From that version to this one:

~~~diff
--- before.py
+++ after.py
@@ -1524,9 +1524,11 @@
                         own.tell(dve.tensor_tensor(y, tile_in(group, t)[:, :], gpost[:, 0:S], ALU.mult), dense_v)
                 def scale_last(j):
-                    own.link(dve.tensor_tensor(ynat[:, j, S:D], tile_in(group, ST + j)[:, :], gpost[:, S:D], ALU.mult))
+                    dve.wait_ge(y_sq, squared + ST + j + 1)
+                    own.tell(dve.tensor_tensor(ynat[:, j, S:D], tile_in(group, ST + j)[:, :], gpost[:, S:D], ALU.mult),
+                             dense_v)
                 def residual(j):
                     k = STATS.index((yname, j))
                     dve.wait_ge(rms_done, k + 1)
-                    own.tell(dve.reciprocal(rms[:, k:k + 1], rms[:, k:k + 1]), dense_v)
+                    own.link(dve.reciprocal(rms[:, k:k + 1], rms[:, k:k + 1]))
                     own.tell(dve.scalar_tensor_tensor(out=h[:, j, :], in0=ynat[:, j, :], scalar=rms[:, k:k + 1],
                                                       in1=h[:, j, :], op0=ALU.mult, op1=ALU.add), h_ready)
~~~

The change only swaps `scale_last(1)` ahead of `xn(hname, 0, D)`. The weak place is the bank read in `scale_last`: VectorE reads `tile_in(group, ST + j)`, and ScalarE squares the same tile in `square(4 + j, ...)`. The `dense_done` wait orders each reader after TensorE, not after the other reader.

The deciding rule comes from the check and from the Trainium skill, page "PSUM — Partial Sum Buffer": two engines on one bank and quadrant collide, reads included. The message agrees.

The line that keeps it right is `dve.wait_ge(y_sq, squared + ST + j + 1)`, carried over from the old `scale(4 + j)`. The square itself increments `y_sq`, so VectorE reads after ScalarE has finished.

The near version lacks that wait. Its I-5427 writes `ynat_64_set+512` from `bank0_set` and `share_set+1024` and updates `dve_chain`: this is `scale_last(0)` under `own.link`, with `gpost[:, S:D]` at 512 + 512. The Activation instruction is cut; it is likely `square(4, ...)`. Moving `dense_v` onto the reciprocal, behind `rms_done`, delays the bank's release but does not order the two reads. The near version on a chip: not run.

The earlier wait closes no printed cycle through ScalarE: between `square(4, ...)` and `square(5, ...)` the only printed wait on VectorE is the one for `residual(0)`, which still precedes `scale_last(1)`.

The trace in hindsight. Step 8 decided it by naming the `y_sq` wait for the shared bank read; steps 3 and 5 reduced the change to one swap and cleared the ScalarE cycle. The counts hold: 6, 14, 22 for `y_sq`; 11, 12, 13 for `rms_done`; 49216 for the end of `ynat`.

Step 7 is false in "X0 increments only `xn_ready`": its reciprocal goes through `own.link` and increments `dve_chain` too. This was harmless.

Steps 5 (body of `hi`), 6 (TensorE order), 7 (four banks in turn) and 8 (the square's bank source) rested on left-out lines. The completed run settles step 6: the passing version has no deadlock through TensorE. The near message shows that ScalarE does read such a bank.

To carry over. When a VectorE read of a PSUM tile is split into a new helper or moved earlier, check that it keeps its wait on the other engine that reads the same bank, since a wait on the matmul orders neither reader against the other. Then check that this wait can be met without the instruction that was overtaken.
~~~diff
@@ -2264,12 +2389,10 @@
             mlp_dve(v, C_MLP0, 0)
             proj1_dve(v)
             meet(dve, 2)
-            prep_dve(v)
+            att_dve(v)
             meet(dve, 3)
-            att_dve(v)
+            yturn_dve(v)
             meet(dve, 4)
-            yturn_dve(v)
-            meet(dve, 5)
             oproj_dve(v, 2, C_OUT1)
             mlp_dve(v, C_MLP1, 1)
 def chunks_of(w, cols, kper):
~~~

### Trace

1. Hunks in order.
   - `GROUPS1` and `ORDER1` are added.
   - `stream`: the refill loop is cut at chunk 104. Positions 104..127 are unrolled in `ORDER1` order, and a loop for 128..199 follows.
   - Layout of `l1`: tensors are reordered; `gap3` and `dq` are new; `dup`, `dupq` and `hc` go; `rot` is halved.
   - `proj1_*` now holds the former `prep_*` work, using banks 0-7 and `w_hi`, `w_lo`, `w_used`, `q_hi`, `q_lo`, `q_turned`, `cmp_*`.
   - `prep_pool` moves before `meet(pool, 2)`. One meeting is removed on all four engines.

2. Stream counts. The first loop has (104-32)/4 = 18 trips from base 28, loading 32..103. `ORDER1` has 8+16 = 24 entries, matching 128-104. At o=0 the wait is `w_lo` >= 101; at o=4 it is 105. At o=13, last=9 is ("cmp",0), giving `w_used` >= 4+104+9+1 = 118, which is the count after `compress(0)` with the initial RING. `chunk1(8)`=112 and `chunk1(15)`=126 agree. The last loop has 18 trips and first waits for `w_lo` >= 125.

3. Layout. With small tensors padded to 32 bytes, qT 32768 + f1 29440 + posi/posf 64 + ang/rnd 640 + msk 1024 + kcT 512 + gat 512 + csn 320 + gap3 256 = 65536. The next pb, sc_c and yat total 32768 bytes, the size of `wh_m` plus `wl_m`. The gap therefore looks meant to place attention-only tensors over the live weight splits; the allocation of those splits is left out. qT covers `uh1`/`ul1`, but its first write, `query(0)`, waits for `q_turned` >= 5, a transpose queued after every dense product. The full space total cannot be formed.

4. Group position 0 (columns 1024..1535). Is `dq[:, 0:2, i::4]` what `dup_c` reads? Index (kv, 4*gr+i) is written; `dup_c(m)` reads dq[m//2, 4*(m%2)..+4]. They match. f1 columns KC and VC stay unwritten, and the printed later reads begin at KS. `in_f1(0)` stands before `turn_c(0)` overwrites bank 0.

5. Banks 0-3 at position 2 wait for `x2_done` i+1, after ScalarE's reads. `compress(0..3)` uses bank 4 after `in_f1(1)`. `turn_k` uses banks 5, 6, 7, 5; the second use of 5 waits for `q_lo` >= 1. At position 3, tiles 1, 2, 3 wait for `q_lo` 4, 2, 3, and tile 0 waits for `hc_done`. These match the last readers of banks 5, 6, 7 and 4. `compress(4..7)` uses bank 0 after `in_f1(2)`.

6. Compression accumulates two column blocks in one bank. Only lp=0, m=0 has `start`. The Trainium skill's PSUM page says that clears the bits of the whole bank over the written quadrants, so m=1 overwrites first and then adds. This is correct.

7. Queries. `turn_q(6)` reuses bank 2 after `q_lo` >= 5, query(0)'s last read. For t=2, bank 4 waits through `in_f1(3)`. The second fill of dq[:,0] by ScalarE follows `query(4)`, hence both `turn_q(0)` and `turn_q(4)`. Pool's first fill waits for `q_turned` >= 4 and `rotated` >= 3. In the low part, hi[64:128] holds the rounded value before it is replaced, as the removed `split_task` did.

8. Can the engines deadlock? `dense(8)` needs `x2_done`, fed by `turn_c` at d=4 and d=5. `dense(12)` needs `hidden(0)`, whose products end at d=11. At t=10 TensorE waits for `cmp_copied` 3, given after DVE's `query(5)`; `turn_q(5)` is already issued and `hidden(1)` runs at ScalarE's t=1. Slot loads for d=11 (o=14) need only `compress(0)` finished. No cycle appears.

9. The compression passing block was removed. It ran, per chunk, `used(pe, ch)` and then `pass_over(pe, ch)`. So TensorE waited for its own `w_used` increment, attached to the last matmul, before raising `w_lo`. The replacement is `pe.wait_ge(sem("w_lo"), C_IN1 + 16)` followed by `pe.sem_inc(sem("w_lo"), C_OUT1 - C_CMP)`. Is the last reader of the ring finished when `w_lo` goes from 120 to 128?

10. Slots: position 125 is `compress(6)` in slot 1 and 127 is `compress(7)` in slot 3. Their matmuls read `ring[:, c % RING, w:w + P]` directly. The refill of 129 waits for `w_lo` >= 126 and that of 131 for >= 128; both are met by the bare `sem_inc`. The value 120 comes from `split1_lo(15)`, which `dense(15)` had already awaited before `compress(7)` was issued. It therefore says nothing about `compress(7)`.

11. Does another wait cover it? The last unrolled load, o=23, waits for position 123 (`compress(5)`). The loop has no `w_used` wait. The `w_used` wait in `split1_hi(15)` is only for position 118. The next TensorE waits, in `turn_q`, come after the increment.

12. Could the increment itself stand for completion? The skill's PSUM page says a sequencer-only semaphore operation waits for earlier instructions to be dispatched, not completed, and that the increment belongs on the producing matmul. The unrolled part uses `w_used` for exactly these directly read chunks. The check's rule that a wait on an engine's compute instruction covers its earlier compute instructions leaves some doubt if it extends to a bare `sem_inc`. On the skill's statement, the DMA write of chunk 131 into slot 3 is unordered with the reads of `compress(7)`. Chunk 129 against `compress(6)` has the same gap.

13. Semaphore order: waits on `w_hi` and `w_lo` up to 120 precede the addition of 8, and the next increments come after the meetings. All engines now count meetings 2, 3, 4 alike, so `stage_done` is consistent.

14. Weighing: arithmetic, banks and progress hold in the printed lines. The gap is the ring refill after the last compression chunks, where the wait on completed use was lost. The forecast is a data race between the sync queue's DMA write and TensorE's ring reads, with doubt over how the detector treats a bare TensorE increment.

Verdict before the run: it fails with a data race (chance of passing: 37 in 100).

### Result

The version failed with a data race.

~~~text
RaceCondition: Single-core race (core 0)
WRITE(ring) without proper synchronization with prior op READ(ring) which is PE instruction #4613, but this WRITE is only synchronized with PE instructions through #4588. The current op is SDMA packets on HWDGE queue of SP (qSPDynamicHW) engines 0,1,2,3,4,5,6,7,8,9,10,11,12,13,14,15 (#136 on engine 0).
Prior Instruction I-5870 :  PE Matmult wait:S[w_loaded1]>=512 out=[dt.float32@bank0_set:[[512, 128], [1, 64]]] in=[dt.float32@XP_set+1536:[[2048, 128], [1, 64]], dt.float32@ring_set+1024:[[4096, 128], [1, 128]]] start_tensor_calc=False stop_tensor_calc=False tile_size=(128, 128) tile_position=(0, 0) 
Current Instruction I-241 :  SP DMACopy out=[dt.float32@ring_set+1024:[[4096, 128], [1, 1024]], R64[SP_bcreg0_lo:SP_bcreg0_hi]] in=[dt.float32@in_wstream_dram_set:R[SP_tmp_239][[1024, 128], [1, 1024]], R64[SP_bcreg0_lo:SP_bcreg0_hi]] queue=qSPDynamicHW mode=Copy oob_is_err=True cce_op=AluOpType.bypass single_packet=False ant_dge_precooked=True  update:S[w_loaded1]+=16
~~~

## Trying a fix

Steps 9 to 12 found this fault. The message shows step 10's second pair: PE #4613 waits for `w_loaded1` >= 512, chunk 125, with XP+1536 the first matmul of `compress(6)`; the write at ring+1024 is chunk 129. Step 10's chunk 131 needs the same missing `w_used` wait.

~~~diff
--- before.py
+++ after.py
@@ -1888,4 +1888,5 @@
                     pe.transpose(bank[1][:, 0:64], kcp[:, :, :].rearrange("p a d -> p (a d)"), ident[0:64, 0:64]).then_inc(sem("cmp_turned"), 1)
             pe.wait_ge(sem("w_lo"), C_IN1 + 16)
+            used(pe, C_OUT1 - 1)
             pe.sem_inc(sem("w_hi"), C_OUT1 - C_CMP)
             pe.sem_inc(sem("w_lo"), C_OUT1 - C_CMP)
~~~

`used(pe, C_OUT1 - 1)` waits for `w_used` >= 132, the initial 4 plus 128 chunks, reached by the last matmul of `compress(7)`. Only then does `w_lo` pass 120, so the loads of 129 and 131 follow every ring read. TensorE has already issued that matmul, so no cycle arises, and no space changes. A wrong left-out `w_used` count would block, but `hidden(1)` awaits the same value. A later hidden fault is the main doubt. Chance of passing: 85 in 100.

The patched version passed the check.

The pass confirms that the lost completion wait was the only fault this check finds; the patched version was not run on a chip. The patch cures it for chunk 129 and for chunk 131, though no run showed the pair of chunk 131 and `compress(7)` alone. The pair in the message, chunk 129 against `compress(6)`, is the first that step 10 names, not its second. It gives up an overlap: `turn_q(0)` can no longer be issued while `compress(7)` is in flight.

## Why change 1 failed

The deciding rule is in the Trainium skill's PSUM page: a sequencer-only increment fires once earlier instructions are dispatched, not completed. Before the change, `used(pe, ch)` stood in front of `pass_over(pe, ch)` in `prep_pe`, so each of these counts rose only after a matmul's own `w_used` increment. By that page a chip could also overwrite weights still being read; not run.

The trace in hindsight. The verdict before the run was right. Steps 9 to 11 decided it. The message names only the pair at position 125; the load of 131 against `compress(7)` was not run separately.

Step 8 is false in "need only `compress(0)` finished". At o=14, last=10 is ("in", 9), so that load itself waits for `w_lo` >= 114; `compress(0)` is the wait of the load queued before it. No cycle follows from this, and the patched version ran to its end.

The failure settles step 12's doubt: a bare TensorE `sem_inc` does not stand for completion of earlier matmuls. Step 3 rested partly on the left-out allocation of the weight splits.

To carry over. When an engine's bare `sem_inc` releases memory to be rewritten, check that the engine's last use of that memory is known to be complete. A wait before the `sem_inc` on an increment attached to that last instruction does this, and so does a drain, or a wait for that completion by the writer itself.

============================================================

Give again, word for word, every line of the listing above from the one with "now holds the" to the one with "all four engines.", both inclusive, and nothing beyond them.

▶ _ANSWER SPACE_:
   - `proj1_*` now holds the former `prep_*` work, using banks 0-7 and `w_hi`, `w_lo`, `w_used`, `q_hi`, `q_lo`, `q_turned`, `cmp_*`.
   - `prep_pool` moves before `meet(pool, 2)`. One meeting is removed on all four engines.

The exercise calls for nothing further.